• _Work to complete_
Somewhere below is a line with "Two lines keep" and, later, a line with "The near version wrote"; repeat those two lines and all the lines between them, exactly as they are.

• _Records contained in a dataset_
○ ○ ○ ○ ○

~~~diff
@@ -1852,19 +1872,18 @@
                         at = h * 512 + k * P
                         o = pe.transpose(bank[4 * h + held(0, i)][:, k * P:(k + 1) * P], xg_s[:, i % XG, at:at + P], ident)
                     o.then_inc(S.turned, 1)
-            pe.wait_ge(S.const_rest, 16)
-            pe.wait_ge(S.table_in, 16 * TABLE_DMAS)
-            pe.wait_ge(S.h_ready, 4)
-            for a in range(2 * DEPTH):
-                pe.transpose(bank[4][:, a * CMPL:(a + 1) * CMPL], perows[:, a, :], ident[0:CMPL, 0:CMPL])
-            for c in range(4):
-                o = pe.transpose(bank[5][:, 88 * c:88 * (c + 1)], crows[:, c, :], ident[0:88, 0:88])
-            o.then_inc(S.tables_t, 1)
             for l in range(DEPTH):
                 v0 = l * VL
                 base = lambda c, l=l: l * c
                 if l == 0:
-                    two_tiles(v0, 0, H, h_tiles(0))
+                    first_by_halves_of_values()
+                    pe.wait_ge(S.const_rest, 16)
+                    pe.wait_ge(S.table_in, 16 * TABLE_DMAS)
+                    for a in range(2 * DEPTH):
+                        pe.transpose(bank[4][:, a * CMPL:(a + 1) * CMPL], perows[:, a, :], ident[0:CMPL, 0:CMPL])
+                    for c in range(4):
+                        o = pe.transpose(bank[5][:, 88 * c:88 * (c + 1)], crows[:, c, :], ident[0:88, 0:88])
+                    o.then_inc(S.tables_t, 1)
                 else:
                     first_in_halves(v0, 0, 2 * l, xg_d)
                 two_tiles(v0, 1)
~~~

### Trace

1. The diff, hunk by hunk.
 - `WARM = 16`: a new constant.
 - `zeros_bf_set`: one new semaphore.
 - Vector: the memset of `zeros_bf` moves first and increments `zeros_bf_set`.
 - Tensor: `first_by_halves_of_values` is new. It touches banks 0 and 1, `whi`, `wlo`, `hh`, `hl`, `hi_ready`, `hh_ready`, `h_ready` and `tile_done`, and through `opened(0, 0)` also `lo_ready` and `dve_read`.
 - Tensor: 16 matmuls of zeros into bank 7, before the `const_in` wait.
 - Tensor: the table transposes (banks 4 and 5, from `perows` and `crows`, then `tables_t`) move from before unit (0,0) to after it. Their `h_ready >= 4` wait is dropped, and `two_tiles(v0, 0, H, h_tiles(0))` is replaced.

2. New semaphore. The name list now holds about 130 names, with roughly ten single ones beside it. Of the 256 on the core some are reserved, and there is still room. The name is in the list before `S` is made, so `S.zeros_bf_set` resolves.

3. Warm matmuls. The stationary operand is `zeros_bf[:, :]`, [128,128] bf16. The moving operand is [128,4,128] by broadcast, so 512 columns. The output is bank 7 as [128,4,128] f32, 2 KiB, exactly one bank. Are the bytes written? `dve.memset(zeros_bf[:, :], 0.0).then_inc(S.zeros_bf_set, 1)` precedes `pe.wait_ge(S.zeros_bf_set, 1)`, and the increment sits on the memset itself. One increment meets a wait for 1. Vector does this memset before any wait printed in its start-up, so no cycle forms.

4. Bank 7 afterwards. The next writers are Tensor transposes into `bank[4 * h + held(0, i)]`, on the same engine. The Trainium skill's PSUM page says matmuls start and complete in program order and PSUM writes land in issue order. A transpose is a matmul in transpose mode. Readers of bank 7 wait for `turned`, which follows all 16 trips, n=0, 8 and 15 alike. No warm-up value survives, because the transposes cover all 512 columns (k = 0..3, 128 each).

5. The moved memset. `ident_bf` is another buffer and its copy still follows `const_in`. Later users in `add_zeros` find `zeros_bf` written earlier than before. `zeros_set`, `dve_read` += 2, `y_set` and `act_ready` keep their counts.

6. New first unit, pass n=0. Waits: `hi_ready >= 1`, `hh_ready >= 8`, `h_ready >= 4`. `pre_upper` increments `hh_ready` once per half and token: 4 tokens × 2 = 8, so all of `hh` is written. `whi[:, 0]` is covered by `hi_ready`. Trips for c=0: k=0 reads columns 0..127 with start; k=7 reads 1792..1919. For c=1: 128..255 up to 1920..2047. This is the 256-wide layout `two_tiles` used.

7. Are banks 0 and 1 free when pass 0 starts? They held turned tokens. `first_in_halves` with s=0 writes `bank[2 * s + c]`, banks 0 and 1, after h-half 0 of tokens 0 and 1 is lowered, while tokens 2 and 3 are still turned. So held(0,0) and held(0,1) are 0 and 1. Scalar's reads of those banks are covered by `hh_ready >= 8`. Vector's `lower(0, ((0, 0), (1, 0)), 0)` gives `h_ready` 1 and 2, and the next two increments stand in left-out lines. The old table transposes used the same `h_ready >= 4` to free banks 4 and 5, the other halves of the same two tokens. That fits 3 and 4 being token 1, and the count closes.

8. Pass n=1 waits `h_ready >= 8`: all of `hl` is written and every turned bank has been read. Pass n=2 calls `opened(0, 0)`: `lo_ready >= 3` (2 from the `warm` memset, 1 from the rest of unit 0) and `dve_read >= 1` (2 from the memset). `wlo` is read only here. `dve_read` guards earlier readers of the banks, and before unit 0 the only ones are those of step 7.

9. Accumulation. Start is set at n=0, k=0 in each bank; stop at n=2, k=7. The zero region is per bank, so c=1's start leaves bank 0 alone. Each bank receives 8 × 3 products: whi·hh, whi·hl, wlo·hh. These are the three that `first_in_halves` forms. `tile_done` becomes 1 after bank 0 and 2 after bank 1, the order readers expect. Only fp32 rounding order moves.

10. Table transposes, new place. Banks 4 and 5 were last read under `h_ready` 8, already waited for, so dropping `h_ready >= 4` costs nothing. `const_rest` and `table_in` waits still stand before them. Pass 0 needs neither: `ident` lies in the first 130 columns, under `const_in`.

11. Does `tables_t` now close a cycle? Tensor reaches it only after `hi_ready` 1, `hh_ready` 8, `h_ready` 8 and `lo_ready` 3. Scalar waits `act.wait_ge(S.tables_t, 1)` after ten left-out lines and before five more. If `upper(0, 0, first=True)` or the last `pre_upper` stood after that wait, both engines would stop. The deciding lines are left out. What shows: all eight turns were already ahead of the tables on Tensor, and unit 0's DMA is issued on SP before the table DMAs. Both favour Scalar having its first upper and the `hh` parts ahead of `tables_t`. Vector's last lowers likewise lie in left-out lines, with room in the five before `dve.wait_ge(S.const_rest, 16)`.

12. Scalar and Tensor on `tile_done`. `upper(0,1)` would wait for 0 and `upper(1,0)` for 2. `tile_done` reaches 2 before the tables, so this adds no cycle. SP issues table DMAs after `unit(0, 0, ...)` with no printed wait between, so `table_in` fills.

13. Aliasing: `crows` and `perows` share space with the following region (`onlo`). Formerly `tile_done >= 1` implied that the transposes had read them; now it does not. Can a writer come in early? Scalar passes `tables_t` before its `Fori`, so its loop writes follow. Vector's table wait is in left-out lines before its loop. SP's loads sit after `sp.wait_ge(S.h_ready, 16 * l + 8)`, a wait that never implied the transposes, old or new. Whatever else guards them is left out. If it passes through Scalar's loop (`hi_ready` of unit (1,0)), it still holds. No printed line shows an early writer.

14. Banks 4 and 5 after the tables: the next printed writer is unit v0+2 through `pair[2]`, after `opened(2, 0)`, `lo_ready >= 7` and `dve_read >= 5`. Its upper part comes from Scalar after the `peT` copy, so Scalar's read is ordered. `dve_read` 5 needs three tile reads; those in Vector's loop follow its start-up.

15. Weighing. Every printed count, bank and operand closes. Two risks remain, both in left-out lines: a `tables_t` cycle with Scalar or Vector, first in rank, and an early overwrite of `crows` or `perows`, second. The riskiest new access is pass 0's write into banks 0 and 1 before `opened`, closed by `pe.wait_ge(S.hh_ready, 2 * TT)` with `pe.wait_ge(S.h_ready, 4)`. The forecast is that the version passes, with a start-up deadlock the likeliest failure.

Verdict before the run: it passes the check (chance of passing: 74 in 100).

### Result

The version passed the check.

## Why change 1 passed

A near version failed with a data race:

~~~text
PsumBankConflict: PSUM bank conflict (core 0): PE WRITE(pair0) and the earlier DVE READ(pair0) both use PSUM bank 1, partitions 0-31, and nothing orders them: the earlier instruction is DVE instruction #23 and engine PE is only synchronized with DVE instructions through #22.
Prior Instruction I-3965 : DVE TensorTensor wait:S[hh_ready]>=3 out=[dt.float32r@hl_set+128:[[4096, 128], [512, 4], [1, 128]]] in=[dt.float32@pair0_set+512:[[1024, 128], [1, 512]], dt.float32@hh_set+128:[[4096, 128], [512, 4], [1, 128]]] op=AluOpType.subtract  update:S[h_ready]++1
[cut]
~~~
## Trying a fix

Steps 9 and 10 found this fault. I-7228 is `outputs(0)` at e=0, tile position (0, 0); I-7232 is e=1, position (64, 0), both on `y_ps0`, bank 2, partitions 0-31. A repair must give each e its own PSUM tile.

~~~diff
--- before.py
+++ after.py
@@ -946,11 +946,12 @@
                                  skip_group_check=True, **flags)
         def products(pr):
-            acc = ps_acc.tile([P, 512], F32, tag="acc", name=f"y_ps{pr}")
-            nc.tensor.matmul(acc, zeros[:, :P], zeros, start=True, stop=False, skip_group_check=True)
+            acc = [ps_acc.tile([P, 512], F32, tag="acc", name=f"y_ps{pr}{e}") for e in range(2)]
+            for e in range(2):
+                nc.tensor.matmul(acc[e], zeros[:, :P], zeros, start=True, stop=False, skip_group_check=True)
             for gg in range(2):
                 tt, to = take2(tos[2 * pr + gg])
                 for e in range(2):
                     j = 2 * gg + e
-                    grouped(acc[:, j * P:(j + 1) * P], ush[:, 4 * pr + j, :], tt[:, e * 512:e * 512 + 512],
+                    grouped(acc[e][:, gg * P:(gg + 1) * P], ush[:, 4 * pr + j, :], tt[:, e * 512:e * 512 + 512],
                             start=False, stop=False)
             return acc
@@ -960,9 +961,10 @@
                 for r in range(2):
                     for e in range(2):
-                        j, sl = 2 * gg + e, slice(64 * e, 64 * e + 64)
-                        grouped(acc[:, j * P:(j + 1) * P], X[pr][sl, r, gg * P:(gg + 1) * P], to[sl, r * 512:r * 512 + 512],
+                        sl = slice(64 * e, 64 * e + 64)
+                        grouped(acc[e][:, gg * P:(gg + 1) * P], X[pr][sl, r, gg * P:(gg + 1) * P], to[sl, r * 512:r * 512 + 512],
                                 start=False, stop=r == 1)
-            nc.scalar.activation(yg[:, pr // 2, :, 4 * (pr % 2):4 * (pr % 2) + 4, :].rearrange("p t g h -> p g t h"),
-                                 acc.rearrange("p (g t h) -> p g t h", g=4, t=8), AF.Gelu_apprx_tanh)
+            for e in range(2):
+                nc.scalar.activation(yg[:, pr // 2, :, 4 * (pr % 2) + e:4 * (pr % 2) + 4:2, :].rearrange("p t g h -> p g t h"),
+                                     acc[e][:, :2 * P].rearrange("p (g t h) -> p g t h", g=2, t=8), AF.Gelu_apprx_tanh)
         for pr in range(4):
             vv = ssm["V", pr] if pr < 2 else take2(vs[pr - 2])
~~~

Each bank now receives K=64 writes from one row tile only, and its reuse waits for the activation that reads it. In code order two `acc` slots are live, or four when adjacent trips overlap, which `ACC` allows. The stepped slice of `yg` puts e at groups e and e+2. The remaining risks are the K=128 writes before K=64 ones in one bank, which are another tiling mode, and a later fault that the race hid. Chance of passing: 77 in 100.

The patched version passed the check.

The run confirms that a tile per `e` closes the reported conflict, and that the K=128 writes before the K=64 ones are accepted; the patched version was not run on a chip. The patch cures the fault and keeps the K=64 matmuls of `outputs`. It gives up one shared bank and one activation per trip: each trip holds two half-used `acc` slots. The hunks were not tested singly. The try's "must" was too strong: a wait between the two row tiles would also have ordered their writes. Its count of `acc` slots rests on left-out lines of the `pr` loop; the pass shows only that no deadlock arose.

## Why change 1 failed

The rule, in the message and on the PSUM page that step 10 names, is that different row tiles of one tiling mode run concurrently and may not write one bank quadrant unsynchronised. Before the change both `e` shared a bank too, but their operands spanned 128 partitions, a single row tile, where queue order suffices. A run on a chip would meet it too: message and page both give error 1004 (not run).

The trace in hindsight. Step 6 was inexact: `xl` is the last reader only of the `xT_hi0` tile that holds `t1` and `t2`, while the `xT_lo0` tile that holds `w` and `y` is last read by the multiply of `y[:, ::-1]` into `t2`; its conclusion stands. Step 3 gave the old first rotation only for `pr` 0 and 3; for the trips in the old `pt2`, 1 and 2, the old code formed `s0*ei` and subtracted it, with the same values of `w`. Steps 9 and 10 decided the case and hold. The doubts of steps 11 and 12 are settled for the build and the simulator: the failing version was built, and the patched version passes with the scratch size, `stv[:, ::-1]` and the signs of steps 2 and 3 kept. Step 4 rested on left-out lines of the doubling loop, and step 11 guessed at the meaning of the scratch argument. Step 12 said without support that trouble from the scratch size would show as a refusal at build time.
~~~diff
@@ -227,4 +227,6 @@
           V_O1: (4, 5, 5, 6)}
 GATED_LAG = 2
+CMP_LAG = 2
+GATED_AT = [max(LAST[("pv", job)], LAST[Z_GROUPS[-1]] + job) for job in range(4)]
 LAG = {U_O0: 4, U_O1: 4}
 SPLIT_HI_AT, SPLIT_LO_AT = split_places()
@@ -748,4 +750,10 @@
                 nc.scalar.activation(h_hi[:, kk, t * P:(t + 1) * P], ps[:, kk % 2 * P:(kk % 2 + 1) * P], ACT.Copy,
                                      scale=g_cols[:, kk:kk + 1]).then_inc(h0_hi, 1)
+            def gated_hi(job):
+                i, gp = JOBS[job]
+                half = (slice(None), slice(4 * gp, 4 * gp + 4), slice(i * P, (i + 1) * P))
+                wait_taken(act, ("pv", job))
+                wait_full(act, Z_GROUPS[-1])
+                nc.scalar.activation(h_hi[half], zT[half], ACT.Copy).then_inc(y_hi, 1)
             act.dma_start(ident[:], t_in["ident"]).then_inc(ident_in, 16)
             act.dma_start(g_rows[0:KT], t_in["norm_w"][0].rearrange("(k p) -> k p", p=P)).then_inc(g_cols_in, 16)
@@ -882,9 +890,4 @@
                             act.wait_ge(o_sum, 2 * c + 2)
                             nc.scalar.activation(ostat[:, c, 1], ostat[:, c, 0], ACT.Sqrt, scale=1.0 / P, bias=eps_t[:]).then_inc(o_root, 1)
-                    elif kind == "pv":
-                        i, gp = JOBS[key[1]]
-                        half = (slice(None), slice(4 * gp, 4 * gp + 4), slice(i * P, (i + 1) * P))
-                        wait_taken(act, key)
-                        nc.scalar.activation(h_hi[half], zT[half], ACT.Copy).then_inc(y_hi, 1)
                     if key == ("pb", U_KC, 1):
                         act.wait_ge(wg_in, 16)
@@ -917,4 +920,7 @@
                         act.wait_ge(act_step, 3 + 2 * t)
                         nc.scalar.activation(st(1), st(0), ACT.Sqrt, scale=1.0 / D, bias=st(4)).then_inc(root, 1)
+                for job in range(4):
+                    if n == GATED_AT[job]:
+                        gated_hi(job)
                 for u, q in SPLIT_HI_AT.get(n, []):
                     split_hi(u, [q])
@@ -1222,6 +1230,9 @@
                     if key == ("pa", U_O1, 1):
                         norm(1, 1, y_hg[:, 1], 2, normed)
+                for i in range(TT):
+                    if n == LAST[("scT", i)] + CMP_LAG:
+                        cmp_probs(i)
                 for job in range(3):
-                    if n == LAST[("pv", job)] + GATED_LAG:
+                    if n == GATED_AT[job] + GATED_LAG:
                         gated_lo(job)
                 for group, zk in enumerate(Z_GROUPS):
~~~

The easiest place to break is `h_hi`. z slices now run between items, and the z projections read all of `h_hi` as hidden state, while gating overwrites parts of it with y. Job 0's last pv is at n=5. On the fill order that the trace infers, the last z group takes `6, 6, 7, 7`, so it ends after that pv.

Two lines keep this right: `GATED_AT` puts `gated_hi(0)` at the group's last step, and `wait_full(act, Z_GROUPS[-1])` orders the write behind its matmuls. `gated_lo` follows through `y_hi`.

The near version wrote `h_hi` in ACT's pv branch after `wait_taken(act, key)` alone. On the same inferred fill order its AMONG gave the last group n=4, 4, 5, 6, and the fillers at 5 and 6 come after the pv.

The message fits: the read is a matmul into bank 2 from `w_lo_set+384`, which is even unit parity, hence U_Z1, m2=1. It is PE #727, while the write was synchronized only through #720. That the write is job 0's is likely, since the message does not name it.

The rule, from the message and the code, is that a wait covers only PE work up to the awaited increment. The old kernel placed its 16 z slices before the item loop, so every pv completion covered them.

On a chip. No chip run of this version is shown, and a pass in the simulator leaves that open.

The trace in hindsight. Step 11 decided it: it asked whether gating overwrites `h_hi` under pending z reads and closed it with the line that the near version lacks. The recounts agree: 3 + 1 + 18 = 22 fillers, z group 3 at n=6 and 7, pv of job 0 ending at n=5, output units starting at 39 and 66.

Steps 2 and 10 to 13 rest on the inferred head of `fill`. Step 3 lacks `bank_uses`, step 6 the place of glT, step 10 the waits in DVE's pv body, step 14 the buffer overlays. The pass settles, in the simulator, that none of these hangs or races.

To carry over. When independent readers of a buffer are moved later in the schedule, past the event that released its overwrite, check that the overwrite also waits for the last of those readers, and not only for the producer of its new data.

○ ○ ○ ○ ○

• _Expected answer_
Two lines keep this right: `GATED_AT` puts `gated_hi(0)` at the group's last step, and `wait_full(act, Z_GROUPS[-1])` orders the write behind its matmuls. `gated_lo` follows through `y_hi`.

The near version wrote `h_hi` in ACT's pv branch after `wait_taken(act, key)` alone. On the same inferred fill order its AMONG gave the last group n=4, 4, 5, 6, and the fillers at 5 and 6 come after the pv.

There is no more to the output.